[[ DATASET EXCERPTS open ]]

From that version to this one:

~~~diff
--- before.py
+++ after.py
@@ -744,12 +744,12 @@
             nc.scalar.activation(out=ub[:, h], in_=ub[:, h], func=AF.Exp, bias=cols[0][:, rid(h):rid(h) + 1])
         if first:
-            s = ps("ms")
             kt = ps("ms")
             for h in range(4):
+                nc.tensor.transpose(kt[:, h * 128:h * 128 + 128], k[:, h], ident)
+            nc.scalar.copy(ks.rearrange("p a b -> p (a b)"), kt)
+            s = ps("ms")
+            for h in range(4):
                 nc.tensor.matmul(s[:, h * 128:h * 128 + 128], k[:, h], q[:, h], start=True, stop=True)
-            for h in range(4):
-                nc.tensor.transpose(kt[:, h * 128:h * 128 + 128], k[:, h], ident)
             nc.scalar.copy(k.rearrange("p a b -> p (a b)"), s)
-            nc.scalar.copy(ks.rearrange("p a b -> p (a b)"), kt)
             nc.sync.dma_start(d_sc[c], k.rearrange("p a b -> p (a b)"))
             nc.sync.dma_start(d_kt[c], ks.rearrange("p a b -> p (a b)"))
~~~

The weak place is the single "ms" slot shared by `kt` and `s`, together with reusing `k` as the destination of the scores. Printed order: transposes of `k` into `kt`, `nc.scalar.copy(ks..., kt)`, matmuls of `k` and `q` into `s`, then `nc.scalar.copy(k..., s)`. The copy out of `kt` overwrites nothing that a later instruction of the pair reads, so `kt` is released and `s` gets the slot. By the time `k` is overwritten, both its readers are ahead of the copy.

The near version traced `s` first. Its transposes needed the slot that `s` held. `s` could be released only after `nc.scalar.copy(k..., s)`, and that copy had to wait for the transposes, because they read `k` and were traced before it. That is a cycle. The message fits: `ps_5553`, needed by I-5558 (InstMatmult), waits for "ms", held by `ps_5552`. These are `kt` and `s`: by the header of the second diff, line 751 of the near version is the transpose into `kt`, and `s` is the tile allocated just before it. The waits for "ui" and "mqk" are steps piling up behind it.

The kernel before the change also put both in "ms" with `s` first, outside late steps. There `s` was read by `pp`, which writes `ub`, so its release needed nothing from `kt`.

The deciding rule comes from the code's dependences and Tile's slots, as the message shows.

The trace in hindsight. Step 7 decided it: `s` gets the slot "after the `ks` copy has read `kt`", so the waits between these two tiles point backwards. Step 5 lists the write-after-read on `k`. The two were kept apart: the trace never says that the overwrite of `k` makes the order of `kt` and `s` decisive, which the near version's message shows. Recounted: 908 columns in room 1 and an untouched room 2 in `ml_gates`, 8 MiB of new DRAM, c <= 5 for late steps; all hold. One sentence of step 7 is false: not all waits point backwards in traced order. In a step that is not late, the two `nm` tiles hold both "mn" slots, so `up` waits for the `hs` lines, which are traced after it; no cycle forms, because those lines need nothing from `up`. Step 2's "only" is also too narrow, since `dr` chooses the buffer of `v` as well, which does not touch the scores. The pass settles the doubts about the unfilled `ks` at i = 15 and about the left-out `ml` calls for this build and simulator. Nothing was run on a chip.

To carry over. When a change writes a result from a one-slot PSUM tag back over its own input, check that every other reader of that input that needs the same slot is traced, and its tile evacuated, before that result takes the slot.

[[ DATASET EXCERPTS closed ]]

_TASK PROMPT:_ Please return the entire listing, unchanged.

_RESPONSE:_
From that version to this one:

~~~diff
--- before.py
+++ after.py
@@ -744,12 +744,12 @@
             nc.scalar.activation(out=ub[:, h], in_=ub[:, h], func=AF.Exp, bias=cols[0][:, rid(h):rid(h) + 1])
         if first:
-            s = ps("ms")
             kt = ps("ms")
             for h in range(4):
+                nc.tensor.transpose(kt[:, h * 128:h * 128 + 128], k[:, h], ident)
+            nc.scalar.copy(ks.rearrange("p a b -> p (a b)"), kt)
+            s = ps("ms")
+            for h in range(4):
                 nc.tensor.matmul(s[:, h * 128:h * 128 + 128], k[:, h], q[:, h], start=True, stop=True)
-            for h in range(4):
-                nc.tensor.transpose(kt[:, h * 128:h * 128 + 128], k[:, h], ident)
             nc.scalar.copy(k.rearrange("p a b -> p (a b)"), s)
-            nc.scalar.copy(ks.rearrange("p a b -> p (a b)"), kt)
             nc.sync.dma_start(d_sc[c], k.rearrange("p a b -> p (a b)"))
             nc.sync.dma_start(d_kt[c], ks.rearrange("p a b -> p (a b)"))
~~~

The weak place is the single "ms" slot shared by `kt` and `s`, together with reusing `k` as the destination of the scores. Printed order: transposes of `k` into `kt`, `nc.scalar.copy(ks..., kt)`, matmuls of `k` and `q` into `s`, then `nc.scalar.copy(k..., s)`. The copy out of `kt` overwrites nothing that a later instruction of the pair reads, so `kt` is released and `s` gets the slot. By the time `k` is overwritten, both its readers are ahead of the copy.

The near version traced `s` first. Its transposes needed the slot that `s` held. `s` could be released only after `nc.scalar.copy(k..., s)`, and that copy had to wait for the transposes, because they read `k` and were traced before it. That is a cycle. The message fits: `ps_5553`, needed by I-5558 (InstMatmult), waits for "ms", held by `ps_5552`. These are `kt` and `s`: by the header of the second diff, line 751 of the near version is the transpose into `kt`, and `s` is the tile allocated just before it. The waits for "ui" and "mqk" are steps piling up behind it.

The kernel before the change also put both in "ms" with `s` first, outside late steps. There `s` was read by `pp`, which writes `ub`, so its release needed nothing from `kt`.

The deciding rule comes from the code's dependences and Tile's slots, as the message shows.

The trace in hindsight. Step 7 decided it: `s` gets the slot "after the `ks` copy has read `kt`", so the waits between these two tiles point backwards. Step 5 lists the write-after-read on `k`. The two were kept apart: the trace never says that the overwrite of `k` makes the order of `kt` and `s` decisive, which the near version's message shows. Recounted: 908 columns in room 1 and an untouched room 2 in `ml_gates`, 8 MiB of new DRAM, c <= 5 for late steps; all hold. One sentence of step 7 is false: not all waits point backwards in traced order. In a step that is not late, the two `nm` tiles hold both "mn" slots, so `up` waits for the `hs` lines, which are traced after it; no cycle forms, because those lines need nothing from `up`. Step 2's "only" is also too narrow, since `dr` chooses the buffer of `v` as well, which does not touch the scores. The pass settles the doubts about the unfilled `ks` at i = 15 and about the left-out `ml` calls for this build and simulator. Nothing was run on a chip.

To carry over. When a change writes a result from a one-slot PSUM tag back over its own input, check that every other reader of that input that needs the same slot is traced, and its tile evacuated, before that result takes the slot.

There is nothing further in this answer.